======== The input
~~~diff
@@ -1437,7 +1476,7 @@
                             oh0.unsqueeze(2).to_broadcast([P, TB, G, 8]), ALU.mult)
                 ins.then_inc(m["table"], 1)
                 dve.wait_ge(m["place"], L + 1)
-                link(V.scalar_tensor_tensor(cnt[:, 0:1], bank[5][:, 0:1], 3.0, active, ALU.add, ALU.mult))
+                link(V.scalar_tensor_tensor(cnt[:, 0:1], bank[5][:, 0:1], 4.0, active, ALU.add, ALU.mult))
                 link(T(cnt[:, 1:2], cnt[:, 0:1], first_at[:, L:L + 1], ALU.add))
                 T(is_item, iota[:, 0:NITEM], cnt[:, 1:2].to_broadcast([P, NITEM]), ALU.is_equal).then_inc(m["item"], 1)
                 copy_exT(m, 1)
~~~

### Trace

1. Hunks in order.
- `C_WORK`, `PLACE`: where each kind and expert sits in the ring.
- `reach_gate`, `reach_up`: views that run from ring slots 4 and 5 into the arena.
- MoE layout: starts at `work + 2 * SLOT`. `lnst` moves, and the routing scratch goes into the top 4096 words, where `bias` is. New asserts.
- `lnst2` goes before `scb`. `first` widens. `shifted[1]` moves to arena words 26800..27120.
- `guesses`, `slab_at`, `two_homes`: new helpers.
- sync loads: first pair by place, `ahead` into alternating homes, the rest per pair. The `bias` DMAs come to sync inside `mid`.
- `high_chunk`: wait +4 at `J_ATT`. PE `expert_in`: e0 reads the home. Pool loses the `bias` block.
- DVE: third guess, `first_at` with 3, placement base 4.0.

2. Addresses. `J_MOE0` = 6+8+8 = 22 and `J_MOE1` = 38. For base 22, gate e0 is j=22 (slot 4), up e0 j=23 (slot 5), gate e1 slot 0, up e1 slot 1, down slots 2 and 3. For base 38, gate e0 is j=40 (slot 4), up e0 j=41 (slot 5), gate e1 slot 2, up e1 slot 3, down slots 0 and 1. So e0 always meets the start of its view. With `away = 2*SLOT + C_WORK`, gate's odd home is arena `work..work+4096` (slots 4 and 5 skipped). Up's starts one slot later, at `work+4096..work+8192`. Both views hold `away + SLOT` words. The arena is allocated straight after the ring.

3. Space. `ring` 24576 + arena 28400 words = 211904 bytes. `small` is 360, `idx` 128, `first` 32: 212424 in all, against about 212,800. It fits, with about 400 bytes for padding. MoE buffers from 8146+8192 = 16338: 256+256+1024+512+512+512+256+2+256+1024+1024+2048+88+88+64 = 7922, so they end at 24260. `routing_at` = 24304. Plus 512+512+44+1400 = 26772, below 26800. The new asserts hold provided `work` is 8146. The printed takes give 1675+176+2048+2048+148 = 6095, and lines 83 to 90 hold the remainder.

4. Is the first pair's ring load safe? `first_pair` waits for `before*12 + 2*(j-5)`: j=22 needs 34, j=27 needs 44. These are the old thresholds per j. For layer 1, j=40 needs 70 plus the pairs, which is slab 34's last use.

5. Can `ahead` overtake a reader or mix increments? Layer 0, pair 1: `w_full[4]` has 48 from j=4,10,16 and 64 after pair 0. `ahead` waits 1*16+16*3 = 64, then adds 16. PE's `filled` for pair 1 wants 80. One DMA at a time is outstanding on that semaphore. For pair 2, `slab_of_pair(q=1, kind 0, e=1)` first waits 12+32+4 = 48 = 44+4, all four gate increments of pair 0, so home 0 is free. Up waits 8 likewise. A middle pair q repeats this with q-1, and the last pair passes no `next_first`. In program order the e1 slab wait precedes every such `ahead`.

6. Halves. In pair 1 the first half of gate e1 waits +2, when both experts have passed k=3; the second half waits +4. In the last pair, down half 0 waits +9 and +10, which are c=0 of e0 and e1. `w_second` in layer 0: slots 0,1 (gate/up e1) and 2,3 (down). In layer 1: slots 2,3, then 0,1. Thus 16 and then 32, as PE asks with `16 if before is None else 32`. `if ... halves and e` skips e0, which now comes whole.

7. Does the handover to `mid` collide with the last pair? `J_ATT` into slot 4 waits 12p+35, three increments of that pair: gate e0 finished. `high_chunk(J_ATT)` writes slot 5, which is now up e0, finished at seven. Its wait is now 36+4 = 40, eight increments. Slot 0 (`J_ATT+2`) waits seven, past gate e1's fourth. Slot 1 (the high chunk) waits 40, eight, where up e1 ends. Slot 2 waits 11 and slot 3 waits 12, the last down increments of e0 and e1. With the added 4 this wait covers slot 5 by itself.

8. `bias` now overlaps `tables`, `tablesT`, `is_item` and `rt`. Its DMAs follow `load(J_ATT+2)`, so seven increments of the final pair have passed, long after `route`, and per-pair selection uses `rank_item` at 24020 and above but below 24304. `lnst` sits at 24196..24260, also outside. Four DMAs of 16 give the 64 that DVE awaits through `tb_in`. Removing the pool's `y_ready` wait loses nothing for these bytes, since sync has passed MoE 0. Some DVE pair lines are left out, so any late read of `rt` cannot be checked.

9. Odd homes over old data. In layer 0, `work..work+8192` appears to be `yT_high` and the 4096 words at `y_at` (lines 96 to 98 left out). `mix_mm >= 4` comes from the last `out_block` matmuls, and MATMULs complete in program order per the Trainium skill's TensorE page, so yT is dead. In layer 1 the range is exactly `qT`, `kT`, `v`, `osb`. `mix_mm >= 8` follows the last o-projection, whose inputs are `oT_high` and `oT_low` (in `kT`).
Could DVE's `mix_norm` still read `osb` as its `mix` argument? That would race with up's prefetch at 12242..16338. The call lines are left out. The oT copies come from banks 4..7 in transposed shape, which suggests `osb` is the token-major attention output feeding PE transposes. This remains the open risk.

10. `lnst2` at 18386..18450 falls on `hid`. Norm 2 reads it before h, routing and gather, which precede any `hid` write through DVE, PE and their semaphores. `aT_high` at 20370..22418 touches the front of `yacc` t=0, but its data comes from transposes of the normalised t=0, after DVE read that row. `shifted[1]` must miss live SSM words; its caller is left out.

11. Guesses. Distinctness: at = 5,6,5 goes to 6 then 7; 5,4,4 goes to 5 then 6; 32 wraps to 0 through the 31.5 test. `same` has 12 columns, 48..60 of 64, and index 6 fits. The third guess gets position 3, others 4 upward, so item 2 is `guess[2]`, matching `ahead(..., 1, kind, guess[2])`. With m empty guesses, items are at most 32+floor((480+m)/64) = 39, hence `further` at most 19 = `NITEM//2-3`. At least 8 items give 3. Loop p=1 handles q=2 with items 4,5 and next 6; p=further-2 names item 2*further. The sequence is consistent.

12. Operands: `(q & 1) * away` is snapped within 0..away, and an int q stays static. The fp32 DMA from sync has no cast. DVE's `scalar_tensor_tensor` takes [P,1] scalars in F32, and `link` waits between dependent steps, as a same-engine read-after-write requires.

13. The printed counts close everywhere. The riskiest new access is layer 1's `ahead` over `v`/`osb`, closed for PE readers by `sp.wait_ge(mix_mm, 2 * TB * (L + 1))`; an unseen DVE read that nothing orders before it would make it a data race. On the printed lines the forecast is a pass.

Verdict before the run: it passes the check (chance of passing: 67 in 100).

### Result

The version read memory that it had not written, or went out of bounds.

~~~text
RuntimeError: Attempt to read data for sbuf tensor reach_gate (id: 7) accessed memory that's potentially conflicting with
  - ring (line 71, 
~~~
================
--- Description of the task ---
When a line of the records has the word "reads", pick it out and copy it.

--- Task solution ---
- `high_chunk`: wait +4 at `J_ATT`. PE `expert_in`: e0 reads the home. Pool loses the `bias` block.
10. `lnst2` at 18386..18450 falls on `hid`. Norm 2 reads it before h, routing and gather, which precede any `hid` write through DVE, PE and their semaphores. `aT_high` at 20370..22418 touches the front of `yacc` t=0, but its data comes from transposes of the normalised t=0, after DVE read that row. `shifted[1]` must miss live SSM words; its caller is left out.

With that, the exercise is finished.